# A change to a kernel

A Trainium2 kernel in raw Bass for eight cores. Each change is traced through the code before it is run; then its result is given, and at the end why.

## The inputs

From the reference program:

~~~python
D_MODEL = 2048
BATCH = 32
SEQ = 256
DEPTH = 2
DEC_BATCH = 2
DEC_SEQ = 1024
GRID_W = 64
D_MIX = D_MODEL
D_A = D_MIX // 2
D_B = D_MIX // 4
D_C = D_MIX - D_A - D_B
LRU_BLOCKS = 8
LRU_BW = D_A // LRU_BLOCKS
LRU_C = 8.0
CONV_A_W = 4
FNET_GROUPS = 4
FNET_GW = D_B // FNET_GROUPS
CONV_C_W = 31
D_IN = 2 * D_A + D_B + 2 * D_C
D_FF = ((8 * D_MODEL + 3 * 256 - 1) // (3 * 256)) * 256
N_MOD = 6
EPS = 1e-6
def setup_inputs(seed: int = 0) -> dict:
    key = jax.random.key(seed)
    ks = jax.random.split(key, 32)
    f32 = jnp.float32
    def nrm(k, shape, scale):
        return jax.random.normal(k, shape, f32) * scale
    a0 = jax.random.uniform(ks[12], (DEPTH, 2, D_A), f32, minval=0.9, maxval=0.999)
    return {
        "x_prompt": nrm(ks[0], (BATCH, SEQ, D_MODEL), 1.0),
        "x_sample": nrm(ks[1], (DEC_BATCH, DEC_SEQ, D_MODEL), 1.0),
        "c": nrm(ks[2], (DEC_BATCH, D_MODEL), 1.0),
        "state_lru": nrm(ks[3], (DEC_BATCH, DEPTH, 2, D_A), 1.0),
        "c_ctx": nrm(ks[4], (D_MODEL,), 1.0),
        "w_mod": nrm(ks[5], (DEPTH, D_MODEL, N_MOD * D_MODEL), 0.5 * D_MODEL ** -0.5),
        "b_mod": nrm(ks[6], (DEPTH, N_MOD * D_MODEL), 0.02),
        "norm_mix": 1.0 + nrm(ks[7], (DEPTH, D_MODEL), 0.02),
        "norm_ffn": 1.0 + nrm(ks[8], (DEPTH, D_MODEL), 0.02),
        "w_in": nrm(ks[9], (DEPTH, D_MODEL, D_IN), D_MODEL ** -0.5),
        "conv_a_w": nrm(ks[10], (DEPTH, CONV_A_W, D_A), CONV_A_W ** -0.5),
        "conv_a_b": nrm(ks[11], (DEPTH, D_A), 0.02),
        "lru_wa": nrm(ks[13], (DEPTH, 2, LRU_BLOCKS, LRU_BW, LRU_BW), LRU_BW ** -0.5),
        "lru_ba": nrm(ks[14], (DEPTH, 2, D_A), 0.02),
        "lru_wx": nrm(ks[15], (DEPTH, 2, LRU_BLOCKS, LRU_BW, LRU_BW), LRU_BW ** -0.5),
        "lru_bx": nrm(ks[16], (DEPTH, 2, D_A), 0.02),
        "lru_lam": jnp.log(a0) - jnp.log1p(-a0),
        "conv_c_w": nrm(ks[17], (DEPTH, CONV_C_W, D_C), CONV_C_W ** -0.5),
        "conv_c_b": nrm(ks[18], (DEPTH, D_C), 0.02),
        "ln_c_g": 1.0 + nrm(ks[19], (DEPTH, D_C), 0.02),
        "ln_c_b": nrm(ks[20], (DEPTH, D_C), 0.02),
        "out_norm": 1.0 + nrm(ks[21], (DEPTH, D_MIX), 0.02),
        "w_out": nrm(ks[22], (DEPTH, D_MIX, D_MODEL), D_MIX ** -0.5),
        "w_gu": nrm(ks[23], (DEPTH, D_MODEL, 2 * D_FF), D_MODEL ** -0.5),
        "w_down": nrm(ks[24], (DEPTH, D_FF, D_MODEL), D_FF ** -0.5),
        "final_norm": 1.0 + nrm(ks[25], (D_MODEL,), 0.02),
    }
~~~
· · ·
## TASK BRIEF
The line with "DEC_SEQ = 1024" is the last to include; transcribe exactly every line from the top of the material above down to it.

## TASK ANSWER
# A change to a kernel

A Trainium2 kernel in raw Bass for eight cores. Each change is traced through the code before it is run; then its result is given, and at the end why.

## The inputs

From the reference program:

~~~python
D_MODEL = 2048
BATCH = 32
SEQ = 256
DEPTH = 2
DEC_BATCH = 2
DEC_SEQ = 1024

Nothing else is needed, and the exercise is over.